EXERCISE INPUTS Block Start

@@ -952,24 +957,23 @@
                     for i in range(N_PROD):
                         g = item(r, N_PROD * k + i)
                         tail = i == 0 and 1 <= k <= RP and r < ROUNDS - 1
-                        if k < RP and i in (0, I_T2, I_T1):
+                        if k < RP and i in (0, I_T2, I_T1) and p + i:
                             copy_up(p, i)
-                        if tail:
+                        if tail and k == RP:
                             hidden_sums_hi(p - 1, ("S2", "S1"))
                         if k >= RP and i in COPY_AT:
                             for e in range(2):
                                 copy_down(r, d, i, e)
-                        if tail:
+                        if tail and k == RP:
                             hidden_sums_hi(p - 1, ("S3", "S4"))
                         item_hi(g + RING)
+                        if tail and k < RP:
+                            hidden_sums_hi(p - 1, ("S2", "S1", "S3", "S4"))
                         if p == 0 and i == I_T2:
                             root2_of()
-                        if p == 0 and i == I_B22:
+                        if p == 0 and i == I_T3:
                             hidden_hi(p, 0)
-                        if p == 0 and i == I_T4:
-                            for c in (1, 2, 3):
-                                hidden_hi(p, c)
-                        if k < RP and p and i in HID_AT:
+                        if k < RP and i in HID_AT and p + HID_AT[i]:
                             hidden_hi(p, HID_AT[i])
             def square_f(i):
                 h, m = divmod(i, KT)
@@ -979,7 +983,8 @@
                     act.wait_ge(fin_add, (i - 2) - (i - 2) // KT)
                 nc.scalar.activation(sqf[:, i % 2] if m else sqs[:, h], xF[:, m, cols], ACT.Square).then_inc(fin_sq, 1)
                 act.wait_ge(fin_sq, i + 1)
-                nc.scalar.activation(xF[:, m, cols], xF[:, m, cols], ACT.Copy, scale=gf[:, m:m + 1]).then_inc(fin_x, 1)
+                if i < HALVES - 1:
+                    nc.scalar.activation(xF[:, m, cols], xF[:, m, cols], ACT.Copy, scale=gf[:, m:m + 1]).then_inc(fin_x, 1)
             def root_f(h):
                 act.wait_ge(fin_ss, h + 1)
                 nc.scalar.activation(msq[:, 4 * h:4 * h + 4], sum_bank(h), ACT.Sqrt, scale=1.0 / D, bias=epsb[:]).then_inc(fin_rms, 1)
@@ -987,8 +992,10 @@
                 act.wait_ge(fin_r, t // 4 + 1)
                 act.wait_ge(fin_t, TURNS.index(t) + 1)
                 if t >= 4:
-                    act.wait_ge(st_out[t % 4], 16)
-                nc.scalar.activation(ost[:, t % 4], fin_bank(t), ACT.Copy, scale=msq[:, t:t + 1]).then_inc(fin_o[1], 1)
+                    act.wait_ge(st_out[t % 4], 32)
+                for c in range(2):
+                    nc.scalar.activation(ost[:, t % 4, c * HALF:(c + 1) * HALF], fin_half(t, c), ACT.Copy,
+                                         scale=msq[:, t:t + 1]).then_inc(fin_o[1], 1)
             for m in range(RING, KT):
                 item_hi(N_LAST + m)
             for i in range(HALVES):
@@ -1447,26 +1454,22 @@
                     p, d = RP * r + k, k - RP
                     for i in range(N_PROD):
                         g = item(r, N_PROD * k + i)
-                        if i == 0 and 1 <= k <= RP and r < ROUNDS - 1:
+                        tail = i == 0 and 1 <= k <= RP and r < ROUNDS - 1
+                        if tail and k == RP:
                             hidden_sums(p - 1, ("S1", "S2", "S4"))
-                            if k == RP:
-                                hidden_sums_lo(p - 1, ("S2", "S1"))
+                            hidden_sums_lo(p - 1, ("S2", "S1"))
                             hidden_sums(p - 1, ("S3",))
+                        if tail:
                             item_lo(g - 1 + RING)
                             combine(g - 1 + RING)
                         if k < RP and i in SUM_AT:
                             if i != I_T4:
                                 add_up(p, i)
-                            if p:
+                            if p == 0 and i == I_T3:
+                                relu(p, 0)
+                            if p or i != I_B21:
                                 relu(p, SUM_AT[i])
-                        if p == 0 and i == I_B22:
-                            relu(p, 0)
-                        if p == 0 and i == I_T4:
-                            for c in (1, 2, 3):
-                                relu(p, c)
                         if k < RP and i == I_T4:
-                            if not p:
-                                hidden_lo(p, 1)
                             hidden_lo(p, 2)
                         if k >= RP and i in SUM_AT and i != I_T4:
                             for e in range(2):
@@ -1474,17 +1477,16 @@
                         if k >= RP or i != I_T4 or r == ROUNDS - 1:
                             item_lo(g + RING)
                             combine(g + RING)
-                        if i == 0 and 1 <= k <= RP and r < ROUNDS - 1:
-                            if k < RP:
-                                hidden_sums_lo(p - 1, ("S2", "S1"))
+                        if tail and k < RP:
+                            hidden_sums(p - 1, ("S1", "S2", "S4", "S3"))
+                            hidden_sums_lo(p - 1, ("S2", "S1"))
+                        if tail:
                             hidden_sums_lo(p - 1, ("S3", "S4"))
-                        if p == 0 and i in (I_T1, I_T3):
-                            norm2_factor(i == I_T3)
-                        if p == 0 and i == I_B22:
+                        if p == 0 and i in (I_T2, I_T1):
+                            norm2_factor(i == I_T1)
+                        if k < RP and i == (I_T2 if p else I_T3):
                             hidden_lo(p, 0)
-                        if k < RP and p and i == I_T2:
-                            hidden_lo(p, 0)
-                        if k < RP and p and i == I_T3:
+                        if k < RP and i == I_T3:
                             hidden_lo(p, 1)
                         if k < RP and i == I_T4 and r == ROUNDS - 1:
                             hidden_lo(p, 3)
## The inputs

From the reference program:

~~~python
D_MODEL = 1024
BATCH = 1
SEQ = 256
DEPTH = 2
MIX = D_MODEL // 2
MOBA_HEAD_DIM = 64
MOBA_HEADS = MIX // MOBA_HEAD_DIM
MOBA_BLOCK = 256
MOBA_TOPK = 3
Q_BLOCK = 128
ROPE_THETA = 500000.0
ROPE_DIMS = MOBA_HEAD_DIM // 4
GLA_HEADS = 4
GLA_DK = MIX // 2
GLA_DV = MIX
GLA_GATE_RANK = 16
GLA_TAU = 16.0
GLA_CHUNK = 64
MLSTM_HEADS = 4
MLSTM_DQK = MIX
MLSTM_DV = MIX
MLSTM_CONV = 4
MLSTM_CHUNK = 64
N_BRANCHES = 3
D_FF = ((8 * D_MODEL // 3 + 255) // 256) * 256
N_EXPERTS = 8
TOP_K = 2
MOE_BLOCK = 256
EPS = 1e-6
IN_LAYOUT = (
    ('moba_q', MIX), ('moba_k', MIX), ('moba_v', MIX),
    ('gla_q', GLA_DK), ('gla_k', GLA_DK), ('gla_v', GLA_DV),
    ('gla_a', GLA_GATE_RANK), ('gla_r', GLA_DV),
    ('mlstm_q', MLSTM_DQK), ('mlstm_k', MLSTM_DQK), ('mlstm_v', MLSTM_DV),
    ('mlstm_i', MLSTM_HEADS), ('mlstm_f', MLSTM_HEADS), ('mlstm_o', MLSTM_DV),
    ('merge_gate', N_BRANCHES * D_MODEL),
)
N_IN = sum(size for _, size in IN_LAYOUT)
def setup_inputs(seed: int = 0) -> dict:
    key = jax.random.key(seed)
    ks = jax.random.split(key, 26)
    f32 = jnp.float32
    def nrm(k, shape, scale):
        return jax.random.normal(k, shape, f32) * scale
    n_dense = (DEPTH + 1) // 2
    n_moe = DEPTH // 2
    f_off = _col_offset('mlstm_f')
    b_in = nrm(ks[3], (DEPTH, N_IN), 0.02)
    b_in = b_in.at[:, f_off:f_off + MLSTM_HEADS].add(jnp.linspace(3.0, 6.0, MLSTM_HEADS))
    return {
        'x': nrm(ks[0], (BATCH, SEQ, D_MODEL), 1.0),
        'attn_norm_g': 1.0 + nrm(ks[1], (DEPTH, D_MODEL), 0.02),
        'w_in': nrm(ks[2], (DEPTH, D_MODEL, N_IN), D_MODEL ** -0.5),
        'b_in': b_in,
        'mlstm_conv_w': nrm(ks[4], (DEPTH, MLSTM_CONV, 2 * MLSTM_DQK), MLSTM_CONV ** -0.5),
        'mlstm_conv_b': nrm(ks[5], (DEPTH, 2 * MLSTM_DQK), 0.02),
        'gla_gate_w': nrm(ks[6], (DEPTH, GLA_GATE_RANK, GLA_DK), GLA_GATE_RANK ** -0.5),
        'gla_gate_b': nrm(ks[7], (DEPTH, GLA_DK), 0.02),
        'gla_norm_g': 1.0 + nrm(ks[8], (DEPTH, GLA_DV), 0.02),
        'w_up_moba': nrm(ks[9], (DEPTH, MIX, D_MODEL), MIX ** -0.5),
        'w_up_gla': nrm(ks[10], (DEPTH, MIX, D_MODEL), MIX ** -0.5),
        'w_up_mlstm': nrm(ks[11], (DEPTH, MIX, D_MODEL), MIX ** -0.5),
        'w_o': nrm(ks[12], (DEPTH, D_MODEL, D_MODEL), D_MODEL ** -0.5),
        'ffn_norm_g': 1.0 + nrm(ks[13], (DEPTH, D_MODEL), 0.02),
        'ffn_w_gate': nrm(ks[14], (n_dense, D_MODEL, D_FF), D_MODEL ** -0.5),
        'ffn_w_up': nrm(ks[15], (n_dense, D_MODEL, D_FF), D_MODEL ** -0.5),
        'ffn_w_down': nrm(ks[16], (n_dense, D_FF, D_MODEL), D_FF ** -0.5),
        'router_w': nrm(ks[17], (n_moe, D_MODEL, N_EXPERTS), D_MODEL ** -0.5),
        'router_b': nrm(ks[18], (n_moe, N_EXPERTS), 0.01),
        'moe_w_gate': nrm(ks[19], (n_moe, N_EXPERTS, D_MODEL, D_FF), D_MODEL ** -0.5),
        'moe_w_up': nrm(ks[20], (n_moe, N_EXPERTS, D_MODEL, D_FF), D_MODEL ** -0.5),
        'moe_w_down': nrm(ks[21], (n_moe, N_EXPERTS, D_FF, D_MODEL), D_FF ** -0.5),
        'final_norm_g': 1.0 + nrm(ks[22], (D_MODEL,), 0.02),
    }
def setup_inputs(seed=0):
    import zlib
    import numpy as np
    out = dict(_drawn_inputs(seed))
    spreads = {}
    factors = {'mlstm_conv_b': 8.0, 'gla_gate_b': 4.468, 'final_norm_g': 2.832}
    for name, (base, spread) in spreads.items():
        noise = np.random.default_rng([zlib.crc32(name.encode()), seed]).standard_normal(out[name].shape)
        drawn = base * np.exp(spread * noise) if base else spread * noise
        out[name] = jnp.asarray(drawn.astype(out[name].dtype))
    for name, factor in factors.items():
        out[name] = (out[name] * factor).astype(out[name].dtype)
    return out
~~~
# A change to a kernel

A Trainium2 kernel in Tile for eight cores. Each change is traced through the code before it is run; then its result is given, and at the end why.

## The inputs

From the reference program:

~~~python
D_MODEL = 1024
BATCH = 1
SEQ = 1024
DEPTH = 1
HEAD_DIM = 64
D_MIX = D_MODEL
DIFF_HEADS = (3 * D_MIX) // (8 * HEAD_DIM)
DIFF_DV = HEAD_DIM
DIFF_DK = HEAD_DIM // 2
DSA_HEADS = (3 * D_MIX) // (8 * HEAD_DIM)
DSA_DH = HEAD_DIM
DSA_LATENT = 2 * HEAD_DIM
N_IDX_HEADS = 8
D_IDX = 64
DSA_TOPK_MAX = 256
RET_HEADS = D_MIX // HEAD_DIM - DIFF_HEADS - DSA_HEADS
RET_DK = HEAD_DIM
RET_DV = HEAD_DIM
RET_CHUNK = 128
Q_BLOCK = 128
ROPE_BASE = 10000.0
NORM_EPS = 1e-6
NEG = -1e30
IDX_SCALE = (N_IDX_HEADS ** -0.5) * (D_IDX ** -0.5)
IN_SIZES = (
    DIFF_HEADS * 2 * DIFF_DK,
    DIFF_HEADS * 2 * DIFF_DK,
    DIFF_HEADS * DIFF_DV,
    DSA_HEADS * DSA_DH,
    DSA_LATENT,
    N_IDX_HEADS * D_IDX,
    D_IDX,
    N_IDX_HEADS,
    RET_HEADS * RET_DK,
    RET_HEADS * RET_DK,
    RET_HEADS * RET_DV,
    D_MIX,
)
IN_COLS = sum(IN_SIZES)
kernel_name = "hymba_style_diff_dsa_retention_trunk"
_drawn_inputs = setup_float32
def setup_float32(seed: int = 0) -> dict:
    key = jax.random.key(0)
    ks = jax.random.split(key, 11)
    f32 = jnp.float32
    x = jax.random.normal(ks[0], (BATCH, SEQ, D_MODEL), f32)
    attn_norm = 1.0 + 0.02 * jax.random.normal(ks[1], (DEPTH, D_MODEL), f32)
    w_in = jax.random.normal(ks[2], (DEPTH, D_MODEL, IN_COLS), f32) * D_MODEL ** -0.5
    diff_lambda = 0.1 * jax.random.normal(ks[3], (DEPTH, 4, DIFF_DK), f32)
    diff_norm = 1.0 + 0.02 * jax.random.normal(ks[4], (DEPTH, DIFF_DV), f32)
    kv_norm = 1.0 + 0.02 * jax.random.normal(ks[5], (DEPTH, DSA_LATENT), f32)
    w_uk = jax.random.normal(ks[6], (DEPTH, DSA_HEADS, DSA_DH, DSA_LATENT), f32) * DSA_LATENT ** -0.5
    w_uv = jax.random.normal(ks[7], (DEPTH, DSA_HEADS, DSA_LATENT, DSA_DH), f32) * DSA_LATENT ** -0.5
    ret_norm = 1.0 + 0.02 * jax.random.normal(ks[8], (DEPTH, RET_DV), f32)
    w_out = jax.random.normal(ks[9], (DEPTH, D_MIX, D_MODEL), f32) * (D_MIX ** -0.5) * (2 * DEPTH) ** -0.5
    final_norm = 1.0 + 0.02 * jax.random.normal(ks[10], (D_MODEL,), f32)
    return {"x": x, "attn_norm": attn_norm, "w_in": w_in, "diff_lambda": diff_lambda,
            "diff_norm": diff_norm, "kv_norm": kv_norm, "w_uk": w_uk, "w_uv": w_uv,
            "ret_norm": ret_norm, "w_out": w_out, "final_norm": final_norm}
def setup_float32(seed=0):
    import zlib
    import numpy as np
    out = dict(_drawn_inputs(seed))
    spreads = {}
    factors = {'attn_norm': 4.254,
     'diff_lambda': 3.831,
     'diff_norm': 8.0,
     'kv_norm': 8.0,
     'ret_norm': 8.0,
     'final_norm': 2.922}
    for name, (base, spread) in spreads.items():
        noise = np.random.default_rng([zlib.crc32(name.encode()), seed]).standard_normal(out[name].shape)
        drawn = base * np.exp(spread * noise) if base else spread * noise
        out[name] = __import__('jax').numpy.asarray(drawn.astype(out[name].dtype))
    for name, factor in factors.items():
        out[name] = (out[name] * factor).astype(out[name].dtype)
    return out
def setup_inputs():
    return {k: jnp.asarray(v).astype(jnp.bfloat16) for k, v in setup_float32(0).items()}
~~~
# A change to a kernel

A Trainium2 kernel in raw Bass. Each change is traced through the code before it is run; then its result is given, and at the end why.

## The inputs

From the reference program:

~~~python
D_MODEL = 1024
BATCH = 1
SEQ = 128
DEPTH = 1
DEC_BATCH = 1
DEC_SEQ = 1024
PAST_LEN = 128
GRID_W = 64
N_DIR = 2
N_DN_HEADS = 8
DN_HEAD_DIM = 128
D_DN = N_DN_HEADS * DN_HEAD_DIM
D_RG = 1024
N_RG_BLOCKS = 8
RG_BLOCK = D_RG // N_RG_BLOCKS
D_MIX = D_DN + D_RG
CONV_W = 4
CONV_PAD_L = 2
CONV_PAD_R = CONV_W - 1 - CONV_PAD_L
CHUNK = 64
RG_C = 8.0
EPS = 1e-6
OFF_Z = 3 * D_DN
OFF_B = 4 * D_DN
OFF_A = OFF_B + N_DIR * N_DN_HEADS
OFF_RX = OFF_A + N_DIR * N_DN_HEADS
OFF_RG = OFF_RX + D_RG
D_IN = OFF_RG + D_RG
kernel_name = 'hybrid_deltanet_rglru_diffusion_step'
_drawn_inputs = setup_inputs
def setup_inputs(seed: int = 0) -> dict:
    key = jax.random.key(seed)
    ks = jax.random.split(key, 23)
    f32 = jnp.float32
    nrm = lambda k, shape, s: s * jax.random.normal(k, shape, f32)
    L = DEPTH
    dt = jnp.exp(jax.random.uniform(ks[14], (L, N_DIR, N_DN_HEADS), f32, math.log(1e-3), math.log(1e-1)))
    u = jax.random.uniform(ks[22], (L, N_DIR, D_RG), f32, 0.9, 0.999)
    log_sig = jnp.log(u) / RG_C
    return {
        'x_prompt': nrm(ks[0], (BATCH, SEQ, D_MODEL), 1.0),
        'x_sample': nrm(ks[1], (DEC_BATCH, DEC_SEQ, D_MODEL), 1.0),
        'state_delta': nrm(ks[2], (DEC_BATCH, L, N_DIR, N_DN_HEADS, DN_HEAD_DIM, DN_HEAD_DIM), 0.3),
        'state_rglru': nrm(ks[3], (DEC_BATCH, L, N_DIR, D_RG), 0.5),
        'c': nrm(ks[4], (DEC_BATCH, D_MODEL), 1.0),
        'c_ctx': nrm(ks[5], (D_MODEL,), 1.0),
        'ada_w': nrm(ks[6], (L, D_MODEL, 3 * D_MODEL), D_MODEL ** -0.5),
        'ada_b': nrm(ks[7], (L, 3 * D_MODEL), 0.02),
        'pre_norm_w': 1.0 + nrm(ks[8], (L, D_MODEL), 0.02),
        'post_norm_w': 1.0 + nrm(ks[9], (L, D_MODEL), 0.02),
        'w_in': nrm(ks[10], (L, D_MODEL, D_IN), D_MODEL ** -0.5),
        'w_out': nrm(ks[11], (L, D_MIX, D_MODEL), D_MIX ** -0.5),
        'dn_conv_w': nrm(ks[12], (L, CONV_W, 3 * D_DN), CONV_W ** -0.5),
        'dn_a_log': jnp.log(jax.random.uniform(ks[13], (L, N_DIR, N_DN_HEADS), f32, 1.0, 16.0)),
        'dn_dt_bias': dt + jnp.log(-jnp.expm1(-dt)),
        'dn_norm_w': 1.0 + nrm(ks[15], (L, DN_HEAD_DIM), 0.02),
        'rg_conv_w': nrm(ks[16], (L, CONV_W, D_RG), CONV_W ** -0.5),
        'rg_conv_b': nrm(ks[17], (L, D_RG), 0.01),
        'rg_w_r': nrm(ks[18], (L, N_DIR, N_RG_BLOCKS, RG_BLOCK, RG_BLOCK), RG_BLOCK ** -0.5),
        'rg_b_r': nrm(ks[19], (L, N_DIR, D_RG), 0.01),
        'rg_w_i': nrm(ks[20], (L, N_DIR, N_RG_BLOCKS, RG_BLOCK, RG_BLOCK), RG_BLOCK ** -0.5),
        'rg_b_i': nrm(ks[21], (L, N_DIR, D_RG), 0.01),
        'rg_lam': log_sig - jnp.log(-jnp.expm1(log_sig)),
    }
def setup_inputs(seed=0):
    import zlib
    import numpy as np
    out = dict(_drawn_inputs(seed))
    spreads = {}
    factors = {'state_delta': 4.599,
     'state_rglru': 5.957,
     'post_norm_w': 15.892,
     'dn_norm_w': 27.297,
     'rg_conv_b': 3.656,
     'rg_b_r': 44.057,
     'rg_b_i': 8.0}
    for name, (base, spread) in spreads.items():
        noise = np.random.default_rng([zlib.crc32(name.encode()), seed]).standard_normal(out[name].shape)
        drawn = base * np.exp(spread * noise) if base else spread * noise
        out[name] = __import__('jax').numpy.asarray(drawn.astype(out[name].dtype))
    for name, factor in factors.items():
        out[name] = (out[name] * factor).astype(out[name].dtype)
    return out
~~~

EXERCISE INPUTS Block End

» **WHAT IS EXPECTED**
Above are records; repeat only the lines starting at the line with "nrm(ks[20], (n_moe, N_EXPERTS, D_MODEL, D_FF), D_MODEL" and ending at the line with "NEG = -1e30", exactly as they appear, both included.

» **ANSWER TO THIS TASK**
        'moe_w_up': nrm(ks[20], (n_moe, N_EXPERTS, D_MODEL, D_FF), D_MODEL ** -0.5),
        'moe_w_down': nrm(ks[21], (n_moe, N_EXPERTS, D_FF, D_MODEL), D_FF ** -0.5),
        'final_norm_g': 1.0 + nrm(ks[22], (D_MODEL,), 0.02),
    }
def setup_inputs(seed=0):
    import zlib
    import numpy as np
    out = dict(_drawn_inputs(seed))
    spreads = {}
    factors = {'mlstm_conv_b': 8.0, 'gla_gate_b': 4.468, 'final_norm_g': 2.832}
    for name, (base, spread) in spreads.items():
        noise = np.random.default_rng([zlib.crc32(name.encode()), seed]).standard_normal(out[name].shape)
        drawn = base * np.exp(spread * noise) if base else spread * noise
        out[name] = jnp.asarray(drawn.astype(out[name].dtype))
    for name, factor in factors.items():
        out[name] = (out[name] * factor).astype(out[name].dtype)
    return out
~~~
# A change to a kernel

A Trainium2 kernel in Tile for eight cores. Each change is traced through the code before it is run; then its result is given, and at the end why.

## The inputs

From the reference program:

~~~python
D_MODEL = 1024
BATCH = 1
SEQ = 1024
DEPTH = 1
HEAD_DIM = 64
D_MIX = D_MODEL
DIFF_HEADS = (3 * D_MIX) // (8 * HEAD_DIM)
DIFF_DV = HEAD_DIM
DIFF_DK = HEAD_DIM // 2
DSA_HEADS = (3 * D_MIX) // (8 * HEAD_DIM)
DSA_DH = HEAD_DIM
DSA_LATENT = 2 * HEAD_DIM
N_IDX_HEADS = 8
D_IDX = 64
DSA_TOPK_MAX = 256
RET_HEADS = D_MIX // HEAD_DIM - DIFF_HEADS - DSA_HEADS
RET_DK = HEAD_DIM
RET_DV = HEAD_DIM
RET_CHUNK = 128
Q_BLOCK = 128
ROPE_BASE = 10000.0
NORM_EPS = 1e-6
NEG = -1e30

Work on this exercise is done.